(Task) Filter these entries, keeping only lines that hold the word "half".

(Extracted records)
+ + +
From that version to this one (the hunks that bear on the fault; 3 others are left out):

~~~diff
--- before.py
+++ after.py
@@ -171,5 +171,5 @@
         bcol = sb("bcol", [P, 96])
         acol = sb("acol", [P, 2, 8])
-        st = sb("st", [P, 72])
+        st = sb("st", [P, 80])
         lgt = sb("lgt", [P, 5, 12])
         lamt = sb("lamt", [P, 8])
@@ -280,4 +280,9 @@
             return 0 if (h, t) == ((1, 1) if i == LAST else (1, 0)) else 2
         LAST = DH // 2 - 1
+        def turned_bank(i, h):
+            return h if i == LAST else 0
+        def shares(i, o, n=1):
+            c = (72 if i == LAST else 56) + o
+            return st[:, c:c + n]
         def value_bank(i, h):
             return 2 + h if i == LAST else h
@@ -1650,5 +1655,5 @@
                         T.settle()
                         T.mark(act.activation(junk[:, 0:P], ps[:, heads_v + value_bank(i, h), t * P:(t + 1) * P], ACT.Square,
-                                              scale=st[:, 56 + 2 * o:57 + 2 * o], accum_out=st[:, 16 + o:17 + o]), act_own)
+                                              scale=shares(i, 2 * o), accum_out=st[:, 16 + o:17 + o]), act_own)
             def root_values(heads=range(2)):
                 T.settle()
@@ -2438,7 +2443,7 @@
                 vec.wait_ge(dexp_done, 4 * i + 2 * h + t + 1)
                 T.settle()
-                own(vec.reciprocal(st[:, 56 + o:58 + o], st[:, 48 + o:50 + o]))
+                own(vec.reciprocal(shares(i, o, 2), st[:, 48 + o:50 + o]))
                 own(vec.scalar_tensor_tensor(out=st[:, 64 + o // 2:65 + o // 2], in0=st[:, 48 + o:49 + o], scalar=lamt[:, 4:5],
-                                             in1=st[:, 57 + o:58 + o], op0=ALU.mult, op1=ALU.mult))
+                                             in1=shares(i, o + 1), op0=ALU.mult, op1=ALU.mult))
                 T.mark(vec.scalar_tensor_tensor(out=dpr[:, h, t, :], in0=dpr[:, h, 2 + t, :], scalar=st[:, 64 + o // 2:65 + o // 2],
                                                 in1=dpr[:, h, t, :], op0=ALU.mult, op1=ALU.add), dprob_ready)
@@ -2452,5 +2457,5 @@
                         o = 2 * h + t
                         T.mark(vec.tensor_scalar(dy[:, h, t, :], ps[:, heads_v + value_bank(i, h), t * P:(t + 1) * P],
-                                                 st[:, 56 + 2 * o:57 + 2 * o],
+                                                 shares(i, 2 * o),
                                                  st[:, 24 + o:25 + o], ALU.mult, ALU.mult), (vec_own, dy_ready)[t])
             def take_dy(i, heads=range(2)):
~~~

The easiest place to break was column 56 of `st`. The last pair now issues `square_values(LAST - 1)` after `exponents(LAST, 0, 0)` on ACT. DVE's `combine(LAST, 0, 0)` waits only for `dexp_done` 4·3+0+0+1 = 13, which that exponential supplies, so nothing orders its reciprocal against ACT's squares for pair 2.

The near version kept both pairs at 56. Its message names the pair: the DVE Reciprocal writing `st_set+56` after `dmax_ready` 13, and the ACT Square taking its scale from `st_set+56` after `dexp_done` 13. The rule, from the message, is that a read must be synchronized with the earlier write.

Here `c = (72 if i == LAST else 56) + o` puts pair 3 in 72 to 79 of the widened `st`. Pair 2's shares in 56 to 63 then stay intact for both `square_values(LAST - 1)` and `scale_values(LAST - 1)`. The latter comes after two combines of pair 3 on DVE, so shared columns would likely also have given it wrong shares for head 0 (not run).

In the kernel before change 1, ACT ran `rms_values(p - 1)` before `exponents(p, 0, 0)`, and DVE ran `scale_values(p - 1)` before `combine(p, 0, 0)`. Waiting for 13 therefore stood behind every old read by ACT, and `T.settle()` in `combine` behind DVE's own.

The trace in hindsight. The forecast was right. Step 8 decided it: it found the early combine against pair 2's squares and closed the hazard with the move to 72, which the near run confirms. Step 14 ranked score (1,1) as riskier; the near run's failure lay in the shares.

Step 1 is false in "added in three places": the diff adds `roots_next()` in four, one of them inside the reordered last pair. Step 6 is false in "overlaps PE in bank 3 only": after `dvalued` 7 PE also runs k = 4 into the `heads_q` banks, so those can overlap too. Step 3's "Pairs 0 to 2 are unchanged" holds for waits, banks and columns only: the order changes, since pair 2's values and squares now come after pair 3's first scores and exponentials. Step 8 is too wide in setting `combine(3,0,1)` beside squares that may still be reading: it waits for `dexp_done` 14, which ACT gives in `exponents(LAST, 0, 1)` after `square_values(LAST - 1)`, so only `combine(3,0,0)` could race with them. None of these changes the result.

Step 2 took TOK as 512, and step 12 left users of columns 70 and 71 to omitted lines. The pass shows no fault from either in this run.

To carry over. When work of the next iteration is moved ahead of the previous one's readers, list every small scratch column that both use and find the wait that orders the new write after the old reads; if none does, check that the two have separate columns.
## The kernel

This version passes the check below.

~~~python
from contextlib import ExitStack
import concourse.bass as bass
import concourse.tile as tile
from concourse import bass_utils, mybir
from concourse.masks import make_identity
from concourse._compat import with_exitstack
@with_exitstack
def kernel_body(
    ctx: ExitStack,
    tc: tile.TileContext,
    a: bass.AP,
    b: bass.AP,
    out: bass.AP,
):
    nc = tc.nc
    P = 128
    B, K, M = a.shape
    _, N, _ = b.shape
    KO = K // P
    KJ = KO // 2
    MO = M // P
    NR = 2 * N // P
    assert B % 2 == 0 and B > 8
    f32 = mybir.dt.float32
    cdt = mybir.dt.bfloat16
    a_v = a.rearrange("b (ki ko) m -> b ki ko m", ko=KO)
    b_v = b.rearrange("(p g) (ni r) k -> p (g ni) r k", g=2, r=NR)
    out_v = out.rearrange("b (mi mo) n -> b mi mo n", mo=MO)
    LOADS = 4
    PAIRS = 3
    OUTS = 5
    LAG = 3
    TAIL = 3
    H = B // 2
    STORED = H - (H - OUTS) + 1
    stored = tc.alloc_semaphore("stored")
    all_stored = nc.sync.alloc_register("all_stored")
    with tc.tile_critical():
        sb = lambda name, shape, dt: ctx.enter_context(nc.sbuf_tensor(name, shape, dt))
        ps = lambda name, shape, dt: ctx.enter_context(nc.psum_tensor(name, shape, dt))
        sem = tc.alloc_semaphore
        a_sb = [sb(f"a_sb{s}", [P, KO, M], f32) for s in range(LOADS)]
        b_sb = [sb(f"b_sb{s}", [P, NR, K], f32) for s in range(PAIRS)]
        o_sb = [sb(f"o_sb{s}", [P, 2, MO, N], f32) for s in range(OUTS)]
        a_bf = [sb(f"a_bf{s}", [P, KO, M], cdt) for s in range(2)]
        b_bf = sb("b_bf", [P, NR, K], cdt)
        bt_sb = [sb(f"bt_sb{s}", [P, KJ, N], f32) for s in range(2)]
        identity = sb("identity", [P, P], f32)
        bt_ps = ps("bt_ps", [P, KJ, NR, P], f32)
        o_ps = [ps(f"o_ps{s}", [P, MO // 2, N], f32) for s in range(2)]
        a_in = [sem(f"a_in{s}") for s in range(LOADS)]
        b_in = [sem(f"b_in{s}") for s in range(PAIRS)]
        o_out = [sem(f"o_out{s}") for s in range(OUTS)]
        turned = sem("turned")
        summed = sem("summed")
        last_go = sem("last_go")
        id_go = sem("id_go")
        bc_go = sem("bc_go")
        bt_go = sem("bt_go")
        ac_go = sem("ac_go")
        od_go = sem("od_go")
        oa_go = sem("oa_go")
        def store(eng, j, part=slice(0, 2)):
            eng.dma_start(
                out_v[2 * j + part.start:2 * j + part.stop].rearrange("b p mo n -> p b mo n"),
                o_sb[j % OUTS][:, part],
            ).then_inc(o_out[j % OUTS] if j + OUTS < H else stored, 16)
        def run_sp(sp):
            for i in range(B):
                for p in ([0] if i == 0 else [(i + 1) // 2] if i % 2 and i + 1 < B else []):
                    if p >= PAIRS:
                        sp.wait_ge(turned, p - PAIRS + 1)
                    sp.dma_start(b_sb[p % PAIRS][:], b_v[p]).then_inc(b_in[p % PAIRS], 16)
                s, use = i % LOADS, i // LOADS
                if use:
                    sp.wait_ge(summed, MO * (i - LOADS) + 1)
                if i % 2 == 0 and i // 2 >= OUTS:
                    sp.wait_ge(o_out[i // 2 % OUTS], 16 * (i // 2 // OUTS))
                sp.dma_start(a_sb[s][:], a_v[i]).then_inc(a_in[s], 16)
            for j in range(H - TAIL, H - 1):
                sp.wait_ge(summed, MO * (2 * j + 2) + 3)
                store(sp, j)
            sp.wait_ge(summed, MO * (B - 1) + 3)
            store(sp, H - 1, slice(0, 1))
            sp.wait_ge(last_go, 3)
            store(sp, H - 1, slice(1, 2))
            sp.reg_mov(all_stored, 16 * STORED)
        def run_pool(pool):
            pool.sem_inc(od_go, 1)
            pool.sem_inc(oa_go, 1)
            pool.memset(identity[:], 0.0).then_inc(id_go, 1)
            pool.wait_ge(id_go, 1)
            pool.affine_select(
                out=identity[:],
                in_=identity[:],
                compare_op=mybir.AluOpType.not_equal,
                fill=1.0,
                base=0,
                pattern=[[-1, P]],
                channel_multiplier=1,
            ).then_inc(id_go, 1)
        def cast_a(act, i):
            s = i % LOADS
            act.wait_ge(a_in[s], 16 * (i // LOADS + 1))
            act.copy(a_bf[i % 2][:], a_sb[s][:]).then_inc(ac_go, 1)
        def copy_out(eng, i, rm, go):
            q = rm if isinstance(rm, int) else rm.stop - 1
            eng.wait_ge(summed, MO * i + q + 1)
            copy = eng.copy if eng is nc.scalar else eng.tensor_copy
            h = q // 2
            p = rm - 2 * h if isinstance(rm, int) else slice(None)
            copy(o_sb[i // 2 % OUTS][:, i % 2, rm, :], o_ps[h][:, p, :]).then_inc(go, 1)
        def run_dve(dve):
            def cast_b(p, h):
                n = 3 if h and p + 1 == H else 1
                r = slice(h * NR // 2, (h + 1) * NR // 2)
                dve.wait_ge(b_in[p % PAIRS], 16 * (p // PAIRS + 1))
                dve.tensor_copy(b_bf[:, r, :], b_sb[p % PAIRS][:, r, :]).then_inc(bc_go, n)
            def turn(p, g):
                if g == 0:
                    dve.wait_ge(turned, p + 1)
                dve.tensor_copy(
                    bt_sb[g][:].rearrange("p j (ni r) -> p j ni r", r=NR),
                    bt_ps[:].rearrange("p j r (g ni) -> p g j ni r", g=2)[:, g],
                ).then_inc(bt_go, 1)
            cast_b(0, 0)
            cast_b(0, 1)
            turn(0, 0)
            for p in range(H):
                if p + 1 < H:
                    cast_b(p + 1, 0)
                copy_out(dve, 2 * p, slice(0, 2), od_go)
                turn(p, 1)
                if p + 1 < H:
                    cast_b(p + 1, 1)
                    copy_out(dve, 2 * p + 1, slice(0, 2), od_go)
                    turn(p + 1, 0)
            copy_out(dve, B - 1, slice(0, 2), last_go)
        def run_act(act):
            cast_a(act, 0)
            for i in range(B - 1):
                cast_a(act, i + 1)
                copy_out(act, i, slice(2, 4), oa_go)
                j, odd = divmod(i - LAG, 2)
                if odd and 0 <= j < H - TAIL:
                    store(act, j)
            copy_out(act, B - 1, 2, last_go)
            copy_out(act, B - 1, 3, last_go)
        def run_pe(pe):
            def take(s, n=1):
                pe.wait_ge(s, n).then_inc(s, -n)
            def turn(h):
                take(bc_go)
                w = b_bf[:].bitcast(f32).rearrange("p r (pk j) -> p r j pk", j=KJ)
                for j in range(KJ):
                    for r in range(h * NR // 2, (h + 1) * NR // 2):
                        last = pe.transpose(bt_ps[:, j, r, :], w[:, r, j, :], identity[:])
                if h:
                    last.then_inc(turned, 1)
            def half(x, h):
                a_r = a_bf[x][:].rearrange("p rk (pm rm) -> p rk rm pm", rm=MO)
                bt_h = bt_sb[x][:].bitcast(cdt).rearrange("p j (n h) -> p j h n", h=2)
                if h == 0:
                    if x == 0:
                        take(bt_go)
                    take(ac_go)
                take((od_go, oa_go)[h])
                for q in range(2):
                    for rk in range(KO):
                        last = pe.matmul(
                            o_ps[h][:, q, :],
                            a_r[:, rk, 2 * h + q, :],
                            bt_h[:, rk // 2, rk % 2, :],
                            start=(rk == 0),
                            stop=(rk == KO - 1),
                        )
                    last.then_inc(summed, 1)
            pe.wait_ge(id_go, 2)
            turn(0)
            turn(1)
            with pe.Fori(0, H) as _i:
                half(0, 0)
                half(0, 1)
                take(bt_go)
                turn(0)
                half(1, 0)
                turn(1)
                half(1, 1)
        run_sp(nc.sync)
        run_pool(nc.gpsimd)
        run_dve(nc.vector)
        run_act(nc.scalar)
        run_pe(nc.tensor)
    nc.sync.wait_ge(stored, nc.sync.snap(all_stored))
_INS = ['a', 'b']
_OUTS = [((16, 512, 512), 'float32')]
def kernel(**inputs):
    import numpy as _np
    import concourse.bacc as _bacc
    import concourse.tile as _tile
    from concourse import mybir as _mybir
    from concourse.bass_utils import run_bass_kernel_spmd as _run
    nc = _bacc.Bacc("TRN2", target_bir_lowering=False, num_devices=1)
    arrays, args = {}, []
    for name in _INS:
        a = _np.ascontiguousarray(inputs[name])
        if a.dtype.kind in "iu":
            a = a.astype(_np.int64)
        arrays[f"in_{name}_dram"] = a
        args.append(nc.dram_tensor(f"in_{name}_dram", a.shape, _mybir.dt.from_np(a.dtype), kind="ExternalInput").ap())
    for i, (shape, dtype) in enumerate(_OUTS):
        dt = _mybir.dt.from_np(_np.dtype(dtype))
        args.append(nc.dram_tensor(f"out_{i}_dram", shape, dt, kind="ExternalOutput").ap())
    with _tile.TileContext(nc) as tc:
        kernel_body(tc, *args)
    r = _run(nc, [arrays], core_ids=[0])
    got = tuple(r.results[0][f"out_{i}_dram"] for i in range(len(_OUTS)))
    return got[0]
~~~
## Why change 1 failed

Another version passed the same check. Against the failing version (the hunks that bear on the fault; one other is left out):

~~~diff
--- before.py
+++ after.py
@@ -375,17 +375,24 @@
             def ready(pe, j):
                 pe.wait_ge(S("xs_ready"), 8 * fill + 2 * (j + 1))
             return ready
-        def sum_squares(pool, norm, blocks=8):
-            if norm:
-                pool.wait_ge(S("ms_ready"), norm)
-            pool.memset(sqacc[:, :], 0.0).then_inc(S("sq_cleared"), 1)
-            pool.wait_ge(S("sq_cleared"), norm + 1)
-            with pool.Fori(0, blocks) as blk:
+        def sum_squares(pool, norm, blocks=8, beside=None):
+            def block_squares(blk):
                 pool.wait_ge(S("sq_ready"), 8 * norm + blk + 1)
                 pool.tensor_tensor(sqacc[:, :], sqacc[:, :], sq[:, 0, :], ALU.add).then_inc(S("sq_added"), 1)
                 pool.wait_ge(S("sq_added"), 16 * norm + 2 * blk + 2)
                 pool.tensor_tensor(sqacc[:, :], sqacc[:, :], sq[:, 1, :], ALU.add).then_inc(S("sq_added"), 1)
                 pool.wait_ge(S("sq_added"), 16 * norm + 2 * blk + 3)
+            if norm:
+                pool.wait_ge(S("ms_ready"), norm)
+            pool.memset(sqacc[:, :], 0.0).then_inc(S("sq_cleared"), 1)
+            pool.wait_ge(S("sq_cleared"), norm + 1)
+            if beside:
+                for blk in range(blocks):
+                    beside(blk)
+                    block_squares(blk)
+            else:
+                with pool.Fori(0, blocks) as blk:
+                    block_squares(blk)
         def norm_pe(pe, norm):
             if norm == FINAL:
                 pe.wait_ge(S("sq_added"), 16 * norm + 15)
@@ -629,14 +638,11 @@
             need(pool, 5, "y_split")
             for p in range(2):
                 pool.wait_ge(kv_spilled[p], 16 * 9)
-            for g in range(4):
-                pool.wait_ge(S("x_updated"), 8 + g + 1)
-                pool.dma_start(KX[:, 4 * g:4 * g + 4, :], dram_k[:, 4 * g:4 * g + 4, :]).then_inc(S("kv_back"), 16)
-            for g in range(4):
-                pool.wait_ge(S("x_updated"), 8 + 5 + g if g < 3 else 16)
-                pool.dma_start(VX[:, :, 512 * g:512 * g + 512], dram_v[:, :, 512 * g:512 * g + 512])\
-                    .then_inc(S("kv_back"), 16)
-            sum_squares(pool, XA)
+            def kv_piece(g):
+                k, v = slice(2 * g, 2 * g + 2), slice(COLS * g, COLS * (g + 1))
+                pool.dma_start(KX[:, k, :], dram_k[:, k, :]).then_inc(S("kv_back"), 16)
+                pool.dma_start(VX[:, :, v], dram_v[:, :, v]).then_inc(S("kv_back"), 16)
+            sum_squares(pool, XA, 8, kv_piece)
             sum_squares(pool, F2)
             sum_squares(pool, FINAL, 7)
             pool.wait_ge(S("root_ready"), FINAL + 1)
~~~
+ + +
(Task solution)
            def half(x, h):
                half(0, 0)
                half(0, 1)
                half(1, 0)
                half(1, 1)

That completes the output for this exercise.